┌──

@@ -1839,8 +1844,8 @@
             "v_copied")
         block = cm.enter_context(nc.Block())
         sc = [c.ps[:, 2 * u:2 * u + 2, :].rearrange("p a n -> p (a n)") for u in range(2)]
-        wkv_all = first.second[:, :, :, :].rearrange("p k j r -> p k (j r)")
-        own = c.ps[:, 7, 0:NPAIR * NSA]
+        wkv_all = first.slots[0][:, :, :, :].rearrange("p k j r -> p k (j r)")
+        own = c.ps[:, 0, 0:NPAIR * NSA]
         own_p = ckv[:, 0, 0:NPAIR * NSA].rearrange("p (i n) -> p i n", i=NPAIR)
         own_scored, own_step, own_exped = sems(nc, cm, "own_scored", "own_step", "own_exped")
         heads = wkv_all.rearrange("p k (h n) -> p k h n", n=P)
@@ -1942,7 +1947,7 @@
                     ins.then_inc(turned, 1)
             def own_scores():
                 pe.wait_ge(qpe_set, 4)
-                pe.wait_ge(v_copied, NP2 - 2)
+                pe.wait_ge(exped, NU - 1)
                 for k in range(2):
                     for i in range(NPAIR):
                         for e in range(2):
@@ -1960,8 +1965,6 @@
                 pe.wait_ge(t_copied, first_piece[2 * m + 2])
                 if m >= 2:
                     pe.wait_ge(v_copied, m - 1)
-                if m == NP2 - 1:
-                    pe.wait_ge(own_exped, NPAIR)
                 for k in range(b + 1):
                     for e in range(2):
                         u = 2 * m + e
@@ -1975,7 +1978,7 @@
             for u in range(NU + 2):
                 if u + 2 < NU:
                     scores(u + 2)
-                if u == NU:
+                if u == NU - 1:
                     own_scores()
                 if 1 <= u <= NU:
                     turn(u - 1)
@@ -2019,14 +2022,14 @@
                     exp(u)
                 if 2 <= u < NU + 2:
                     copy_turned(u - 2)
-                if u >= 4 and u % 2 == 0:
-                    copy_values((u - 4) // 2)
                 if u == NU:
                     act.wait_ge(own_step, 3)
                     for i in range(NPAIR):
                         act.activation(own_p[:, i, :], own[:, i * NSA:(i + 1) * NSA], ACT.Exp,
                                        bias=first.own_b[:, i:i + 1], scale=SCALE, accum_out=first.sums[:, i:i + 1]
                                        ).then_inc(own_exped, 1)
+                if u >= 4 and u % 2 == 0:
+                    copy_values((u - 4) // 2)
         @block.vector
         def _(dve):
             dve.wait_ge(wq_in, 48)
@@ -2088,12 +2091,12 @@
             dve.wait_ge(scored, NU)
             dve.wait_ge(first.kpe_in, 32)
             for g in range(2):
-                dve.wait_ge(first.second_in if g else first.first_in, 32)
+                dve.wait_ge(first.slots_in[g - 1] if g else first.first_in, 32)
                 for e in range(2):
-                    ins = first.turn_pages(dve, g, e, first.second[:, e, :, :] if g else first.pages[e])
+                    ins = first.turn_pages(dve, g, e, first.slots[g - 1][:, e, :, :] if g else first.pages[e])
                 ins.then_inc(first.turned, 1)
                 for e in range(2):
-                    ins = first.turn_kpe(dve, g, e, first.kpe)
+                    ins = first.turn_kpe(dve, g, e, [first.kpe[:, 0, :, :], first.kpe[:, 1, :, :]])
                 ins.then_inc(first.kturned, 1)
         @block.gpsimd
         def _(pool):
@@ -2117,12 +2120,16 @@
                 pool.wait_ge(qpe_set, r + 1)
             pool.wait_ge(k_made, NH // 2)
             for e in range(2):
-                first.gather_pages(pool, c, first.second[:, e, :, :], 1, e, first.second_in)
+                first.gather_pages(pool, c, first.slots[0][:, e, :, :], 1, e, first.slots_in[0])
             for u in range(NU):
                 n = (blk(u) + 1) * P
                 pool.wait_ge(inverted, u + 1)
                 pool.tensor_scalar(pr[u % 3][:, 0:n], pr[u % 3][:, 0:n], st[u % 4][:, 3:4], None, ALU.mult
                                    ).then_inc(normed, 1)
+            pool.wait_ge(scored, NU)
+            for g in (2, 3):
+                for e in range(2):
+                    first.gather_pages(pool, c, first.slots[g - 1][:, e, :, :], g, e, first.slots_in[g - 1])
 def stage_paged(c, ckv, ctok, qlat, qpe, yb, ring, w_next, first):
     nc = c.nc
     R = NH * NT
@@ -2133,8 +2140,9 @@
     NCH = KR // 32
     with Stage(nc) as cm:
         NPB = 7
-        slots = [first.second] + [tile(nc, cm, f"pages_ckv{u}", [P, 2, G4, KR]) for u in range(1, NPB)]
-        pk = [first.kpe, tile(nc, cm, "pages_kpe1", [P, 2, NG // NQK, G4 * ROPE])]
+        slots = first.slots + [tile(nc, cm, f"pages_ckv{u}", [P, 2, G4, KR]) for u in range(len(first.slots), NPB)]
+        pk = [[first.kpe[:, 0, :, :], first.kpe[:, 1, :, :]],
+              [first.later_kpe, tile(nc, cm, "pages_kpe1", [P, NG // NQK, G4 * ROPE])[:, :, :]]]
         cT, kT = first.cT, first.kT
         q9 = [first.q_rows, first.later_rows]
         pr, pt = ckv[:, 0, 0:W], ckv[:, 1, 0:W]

└──

Repeat what the records above say. Use their exact words.

- **Exercise response**:
@@ -1839,8 +1844,8 @@
             "v_copied")
         block = cm.enter_context(nc.Block())
         sc = [c.ps[:, 2 * u:2 * u + 2, :].rearrange("p a n -> p (a n)") for u in range(2)]
-        wkv_all = first.second[:, :, :, :].rearrange("p k j r -> p k (j r)")
-        own = c.ps[:, 7, 0:NPAIR * NSA]
+        wkv_all = first.slots[0][:, :, :, :].rearrange("p k j r -> p k (j r)")
+        own = c.ps[:, 0, 0:NPAIR * NSA]
         own_p = ckv[:, 0, 0:NPAIR * NSA].rearrange("p (i n) -> p i n", i=NPAIR)
         own_scored, own_step, own_exped = sems(nc, cm, "own_scored", "own_step", "own_exped")
         heads = wkv_all.rearrange("p k (h n) -> p k h n", n=P)
@@ -1942,7 +1947,7 @@
                     ins.then_inc(turned, 1)
             def own_scores():
                 pe.wait_ge(qpe_set, 4)
-                pe.wait_ge(v_copied, NP2 - 2)
+                pe.wait_ge(exped, NU - 1)
                 for k in range(2):
                     for i in range(NPAIR):
                         for e in range(2):
@@ -1960,8 +1965,6 @@
                 pe.wait_ge(t_copied, first_piece[2 * m + 2])
                 if m >= 2:
                     pe.wait_ge(v_copied, m - 1)
-                if m == NP2 - 1:
-                    pe.wait_ge(own_exped, NPAIR)
                 for k in range(b + 1):
                     for e in range(2):
                         u = 2 * m + e
@@ -1975,7 +1978,7 @@
             for u in range(NU + 2):
                 if u + 2 < NU:
                     scores(u + 2)
-                if u == NU:
+                if u == NU - 1:
                     own_scores()
                 if 1 <= u <= NU:
                     turn(u - 1)
@@ -2019,14 +2022,14 @@
                     exp(u)
                 if 2 <= u < NU + 2:
                     copy_turned(u - 2)
-                if u >= 4 and u % 2 == 0:
-                    copy_values((u - 4) // 2)
                 if u == NU:
                     act.wait_ge(own_step, 3)
                     for i in range(NPAIR):
                         act.activation(own_p[:, i, :], own[:, i * NSA:(i + 1) * NSA], ACT.Exp,
                                        bias=first.own_b[:, i:i + 1], scale=SCALE, accum_out=first.sums[:, i:i + 1]
                                        ).then_inc(own_exped, 1)
+                if u >= 4 and u % 2 == 0:
+                    copy_values((u - 4) // 2)
         @block.vector
         def _(dve):
             dve.wait_ge(wq_in, 48)
@@ -2088,12 +2091,12 @@
             dve.wait_ge(scored, NU)
             dve.wait_ge(first.kpe_in, 32)
             for g in range(2):
-                dve.wait_ge(first.second_in if g else first.first_in, 32)
+                dve.wait_ge(first.slots_in[g - 1] if g else first.first_in, 32)
                 for e in range(2):
-                    ins = first.turn_pages(dve, g, e, first.second[:, e, :, :] if g else first.pages[e])
+                    ins = first.turn_pages(dve, g, e, first.slots[g - 1][:, e, :, :] if g else first.pages[e])
                 ins.then_inc(first.turned, 1)
                 for e in range(2):
-                    ins = first.turn_kpe(dve, g, e, first.kpe)
+                    ins = first.turn_kpe(dve, g, e, [first.kpe[:, 0, :, :], first.kpe[:, 1, :, :]])
                 ins.then_inc(first.kturned, 1)
         @block.gpsimd
         def _(pool):
@@ -2117,12 +2120,16 @@
                 pool.wait_ge(qpe_set, r + 1)
             pool.wait_ge(k_made, NH // 2)
             for e in range(2):
-                first.gather_pages(pool, c, first.second[:, e, :, :], 1, e, first.second_in)
+                first.gather_pages(pool, c, first.slots[0][:, e, :, :], 1, e, first.slots_in[0])
             for u in range(NU):
                 n = (blk(u) + 1) * P
                 pool.wait_ge(inverted, u + 1)
                 pool.tensor_scalar(pr[u % 3][:, 0:n], pr[u % 3][:, 0:n], st[u % 4][:, 3:4], None, ALU.mult
                                    ).then_inc(normed, 1)
+            pool.wait_ge(scored, NU)
+            for g in (2, 3):
+                for e in range(2):
+                    first.gather_pages(pool, c, first.slots[g - 1][:, e, :, :], g, e, first.slots_in[g - 1])
 def stage_paged(c, ckv, ctok, qlat, qpe, yb, ring, w_next, first):
     nc = c.nc
     R = NH * NT
@@ -2133,8 +2140,9 @@
     NCH = KR // 32
     with Stage(nc) as cm:
         NPB = 7
-        slots = [first.second] + [tile(nc, cm, f"pages_ckv{u}", [P, 2, G4, KR]) for u in range(1, NPB)]
-        pk = [first.kpe, tile(nc, cm, "pages_kpe1", [P, 2, NG // NQK, G4 * ROPE])]
+        slots = first.slots + [tile(nc, cm, f"pages_ckv{u}", [P, 2, G4, KR]) for u in range(len(first.slots), NPB)]
+        pk = [[first.kpe[:, 0, :, :], first.kpe[:, 1, :, :]],
+              [first.later_kpe, tile(nc, cm, "pages_kpe1", [P, NG // NQK, G4 * ROPE])[:, :, :]]]
         cT, kT = first.cT, first.kT
         q9 = [first.q_rows, first.later_rows]
         pr, pt = ckv[:, 0, 0:W], ckv[:, 1, 0:W]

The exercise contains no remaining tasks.